*** Opening RECORDED INFORMATION ***

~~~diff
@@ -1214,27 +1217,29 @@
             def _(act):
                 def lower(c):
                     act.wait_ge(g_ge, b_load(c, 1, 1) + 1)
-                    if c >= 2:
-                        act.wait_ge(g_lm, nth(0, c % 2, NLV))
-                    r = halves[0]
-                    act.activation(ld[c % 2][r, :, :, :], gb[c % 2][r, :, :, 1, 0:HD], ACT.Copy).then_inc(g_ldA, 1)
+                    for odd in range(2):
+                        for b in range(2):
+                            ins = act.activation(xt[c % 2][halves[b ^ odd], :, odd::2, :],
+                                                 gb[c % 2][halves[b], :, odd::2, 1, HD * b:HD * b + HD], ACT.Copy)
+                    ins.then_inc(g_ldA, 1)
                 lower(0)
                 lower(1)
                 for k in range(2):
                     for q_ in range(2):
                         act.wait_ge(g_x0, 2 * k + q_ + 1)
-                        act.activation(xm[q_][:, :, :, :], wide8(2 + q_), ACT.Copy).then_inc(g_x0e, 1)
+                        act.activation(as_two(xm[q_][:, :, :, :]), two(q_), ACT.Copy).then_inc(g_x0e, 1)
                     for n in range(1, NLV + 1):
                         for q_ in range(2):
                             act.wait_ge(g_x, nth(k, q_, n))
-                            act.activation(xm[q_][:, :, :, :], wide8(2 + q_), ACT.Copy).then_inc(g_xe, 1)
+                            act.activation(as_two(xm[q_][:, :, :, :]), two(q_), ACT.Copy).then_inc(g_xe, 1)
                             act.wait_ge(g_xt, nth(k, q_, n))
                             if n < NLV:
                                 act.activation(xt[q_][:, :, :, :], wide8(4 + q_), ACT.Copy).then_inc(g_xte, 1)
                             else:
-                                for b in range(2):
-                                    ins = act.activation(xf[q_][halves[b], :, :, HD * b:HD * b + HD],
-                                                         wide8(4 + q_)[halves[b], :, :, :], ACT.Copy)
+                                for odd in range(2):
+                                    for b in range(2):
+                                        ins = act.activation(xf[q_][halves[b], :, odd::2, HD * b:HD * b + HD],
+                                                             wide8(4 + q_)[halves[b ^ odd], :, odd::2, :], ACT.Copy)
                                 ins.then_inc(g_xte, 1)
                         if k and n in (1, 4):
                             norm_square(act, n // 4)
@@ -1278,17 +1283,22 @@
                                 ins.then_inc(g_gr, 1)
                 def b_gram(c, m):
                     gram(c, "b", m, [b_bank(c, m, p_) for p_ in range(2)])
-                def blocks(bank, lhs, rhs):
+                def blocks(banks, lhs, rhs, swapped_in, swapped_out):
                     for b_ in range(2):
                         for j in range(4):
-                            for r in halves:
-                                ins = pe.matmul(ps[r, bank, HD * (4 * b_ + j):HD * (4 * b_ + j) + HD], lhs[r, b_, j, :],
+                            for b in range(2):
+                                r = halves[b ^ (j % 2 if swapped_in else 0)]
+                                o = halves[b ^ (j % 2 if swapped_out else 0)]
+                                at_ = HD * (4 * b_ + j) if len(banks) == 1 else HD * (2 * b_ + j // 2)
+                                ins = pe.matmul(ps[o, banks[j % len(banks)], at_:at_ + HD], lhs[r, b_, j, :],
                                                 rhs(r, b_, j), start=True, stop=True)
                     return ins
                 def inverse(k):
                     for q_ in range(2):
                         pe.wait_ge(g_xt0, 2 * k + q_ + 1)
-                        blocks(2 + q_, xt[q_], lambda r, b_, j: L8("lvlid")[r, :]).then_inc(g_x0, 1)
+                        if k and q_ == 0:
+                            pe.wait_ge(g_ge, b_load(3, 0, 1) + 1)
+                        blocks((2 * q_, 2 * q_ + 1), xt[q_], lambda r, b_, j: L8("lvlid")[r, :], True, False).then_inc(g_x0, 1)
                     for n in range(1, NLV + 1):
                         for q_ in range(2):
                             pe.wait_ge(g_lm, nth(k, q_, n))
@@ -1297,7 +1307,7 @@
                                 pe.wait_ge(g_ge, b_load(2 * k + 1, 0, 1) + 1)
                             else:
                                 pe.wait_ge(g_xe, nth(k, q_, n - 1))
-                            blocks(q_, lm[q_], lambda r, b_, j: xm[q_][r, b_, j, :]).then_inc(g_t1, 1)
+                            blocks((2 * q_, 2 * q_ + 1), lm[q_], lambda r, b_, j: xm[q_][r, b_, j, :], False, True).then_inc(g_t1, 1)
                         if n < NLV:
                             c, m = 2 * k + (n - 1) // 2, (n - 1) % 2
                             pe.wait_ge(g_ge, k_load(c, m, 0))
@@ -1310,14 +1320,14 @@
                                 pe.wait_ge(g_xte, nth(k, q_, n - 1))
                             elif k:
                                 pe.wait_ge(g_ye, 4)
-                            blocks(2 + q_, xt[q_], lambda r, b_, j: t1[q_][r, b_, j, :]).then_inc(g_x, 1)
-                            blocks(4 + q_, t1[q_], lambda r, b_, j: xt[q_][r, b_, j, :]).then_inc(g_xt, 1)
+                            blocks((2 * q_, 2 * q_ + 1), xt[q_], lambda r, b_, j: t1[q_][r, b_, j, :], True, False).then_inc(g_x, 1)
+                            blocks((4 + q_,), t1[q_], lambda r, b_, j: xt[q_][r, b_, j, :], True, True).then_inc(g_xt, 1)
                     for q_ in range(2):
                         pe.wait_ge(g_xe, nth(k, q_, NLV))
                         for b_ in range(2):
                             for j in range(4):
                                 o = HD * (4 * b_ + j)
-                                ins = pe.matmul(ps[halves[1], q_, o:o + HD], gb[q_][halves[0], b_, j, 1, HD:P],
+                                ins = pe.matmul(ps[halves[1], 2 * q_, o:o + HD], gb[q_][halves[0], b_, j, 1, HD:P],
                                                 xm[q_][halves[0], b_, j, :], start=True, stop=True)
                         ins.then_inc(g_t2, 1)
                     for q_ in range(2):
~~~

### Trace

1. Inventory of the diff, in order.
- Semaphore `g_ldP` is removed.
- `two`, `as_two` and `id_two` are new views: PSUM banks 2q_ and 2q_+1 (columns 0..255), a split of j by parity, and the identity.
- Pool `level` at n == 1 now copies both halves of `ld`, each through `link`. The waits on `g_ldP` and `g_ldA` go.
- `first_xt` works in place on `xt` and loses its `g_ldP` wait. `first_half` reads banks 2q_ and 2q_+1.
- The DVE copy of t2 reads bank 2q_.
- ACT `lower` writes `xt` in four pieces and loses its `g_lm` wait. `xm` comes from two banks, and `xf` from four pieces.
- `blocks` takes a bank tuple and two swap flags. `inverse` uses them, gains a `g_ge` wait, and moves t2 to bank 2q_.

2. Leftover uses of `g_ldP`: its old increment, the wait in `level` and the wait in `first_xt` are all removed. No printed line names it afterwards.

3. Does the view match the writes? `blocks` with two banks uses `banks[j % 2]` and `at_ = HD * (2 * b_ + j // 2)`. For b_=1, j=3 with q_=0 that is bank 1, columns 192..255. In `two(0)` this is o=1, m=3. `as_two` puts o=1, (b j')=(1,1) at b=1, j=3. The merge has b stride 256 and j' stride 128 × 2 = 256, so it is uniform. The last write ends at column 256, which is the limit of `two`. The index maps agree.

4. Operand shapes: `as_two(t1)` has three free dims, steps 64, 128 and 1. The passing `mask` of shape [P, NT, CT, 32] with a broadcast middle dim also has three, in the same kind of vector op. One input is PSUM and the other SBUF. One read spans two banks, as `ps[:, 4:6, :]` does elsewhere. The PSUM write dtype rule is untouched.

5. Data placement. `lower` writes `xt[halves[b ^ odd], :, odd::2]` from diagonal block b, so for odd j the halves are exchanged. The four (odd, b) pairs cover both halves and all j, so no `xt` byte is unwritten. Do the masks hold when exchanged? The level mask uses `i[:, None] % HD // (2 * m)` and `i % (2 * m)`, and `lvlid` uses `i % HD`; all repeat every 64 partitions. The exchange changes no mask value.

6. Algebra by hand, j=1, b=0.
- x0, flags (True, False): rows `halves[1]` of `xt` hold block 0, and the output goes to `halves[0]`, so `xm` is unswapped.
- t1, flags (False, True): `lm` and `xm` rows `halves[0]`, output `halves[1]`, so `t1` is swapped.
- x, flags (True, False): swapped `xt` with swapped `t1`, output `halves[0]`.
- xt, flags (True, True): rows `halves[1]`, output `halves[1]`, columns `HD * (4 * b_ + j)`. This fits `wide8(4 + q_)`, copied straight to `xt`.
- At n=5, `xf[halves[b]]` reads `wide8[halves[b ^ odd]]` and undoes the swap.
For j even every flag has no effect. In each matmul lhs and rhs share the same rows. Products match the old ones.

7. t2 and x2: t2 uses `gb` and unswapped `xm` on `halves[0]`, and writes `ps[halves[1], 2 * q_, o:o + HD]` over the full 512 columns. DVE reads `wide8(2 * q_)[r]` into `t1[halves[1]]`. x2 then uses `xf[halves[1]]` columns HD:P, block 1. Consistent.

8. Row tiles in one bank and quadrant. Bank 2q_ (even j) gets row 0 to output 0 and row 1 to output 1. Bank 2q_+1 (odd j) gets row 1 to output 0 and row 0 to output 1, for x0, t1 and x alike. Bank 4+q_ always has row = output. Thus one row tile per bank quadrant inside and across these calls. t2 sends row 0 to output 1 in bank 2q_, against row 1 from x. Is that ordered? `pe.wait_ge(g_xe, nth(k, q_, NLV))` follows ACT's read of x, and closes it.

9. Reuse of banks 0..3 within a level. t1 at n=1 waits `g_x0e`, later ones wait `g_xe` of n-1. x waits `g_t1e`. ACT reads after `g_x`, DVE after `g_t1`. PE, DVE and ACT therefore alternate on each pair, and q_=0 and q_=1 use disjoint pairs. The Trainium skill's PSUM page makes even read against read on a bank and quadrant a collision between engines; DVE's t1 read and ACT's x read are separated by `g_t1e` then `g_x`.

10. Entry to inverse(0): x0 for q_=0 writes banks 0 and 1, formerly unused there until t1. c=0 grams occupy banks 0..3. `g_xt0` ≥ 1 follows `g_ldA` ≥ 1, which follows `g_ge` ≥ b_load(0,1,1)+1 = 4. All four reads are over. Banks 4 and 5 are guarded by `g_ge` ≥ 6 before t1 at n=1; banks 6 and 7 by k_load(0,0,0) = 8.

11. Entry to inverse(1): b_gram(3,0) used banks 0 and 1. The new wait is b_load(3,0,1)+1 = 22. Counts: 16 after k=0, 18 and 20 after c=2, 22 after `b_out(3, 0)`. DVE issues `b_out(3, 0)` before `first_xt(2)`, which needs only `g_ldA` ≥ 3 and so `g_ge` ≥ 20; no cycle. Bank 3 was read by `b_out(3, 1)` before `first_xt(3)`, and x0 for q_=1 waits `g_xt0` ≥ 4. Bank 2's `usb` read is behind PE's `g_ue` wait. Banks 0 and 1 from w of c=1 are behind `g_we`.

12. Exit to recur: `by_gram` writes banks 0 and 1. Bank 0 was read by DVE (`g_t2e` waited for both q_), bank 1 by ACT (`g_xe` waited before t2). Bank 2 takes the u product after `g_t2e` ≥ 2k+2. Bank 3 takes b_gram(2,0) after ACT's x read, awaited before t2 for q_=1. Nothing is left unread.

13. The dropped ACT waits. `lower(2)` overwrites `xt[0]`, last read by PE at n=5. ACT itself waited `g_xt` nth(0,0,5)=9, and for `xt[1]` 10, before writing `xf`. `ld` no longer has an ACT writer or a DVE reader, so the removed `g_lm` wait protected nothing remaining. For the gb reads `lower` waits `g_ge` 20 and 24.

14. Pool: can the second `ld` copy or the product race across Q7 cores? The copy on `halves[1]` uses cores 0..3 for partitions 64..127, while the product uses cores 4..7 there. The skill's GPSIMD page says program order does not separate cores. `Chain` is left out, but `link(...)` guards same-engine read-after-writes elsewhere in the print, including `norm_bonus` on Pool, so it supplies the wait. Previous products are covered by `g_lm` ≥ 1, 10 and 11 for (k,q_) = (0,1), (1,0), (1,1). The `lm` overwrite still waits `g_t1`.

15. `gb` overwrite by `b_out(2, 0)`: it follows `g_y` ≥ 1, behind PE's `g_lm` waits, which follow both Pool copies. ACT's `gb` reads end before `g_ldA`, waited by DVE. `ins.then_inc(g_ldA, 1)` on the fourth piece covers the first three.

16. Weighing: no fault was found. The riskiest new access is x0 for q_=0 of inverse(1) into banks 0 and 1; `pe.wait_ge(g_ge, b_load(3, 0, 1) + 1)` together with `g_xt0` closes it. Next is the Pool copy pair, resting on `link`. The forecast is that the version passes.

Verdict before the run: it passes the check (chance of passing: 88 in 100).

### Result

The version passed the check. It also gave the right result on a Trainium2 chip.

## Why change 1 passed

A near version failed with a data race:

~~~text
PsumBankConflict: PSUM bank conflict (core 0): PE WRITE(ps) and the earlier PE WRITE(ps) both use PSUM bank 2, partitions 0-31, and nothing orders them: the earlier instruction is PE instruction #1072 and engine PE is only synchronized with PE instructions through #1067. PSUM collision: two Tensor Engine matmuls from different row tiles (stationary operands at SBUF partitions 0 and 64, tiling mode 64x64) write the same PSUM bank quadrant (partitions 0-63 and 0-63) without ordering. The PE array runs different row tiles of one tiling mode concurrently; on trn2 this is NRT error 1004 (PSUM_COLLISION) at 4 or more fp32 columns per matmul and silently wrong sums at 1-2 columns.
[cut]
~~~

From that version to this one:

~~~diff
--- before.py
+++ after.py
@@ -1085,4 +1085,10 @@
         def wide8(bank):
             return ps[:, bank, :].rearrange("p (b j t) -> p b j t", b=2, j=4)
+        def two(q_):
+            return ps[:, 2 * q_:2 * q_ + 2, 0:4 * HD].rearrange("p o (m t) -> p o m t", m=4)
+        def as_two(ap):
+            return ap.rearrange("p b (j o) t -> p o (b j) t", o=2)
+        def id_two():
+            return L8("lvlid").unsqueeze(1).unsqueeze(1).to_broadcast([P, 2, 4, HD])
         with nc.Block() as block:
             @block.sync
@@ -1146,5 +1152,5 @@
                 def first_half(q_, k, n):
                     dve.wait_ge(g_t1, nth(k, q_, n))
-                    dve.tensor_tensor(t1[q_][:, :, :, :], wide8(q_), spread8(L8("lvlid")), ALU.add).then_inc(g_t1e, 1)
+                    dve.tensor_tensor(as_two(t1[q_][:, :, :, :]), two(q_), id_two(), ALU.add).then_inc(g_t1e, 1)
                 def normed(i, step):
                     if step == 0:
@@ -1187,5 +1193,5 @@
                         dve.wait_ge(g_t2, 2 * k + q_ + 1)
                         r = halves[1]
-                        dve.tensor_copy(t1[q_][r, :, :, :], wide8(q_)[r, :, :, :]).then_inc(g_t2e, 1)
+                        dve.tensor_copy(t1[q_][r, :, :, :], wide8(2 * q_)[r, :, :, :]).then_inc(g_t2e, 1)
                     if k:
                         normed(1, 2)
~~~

*** Closing RECORDED INFORMATION ***

> [EXERCISE GOAL]: Set down again, word for word, the stretch of records from the line with "9. Reuse of" to the line with "11. Entry to", both of those lines included.

> [OUTPUT OF THE EXERCISE]:
9. Reuse of banks 0..3 within a level. t1 at n=1 waits `g_x0e`, later ones wait `g_xe` of n-1. x waits `g_t1e`. ACT reads after `g_x`, DVE after `g_t1`. PE, DVE and ACT therefore alternate on each pair, and q_=0 and q_=1 use disjoint pairs. The Trainium skill's PSUM page makes even read against read on a bank and quadrant a collision between engines; DVE's t1 read and ACT's x read are separated by `g_t1e` then `g_x`.

10. Entry to inverse(0): x0 for q_=0 writes banks 0 and 1, formerly unused there until t1. c=0 grams occupy banks 0..3. `g_xt0` ≥ 1 follows `g_ldA` ≥ 1, which follows `g_ge` ≥ b_load(0,1,1)+1 = 4. All four reads are over. Banks 4 and 5 are guarded by `g_ge` ≥ 6 before t1 at n=1; banks 6 and 7 by k_load(0,0,0) = 8.

11. Entry to inverse(1): b_gram(3,0) used banks 0 and 1. The new wait is b_load(3,0,1)+1 = 22. Counts: 16 after k=0, 18 and 20 after c=2, 22 after `b_out(3, 0)`. DVE issues `b_out(3, 0)` before `first_xt(2)`, which needs only `g_ldA` ≥ 3 and so `g_ge` ≥ 20; no cycle. Bank 3 was read by `b_out(3, 1)` before `first_xt(3)`, and x0 for q_=1 waits `g_xt0` ≥ 4. Bank 2's `usb` read is behind PE's `g_ue` wait. Banks 0 and 1 from w of c=1 are behind `g_we`.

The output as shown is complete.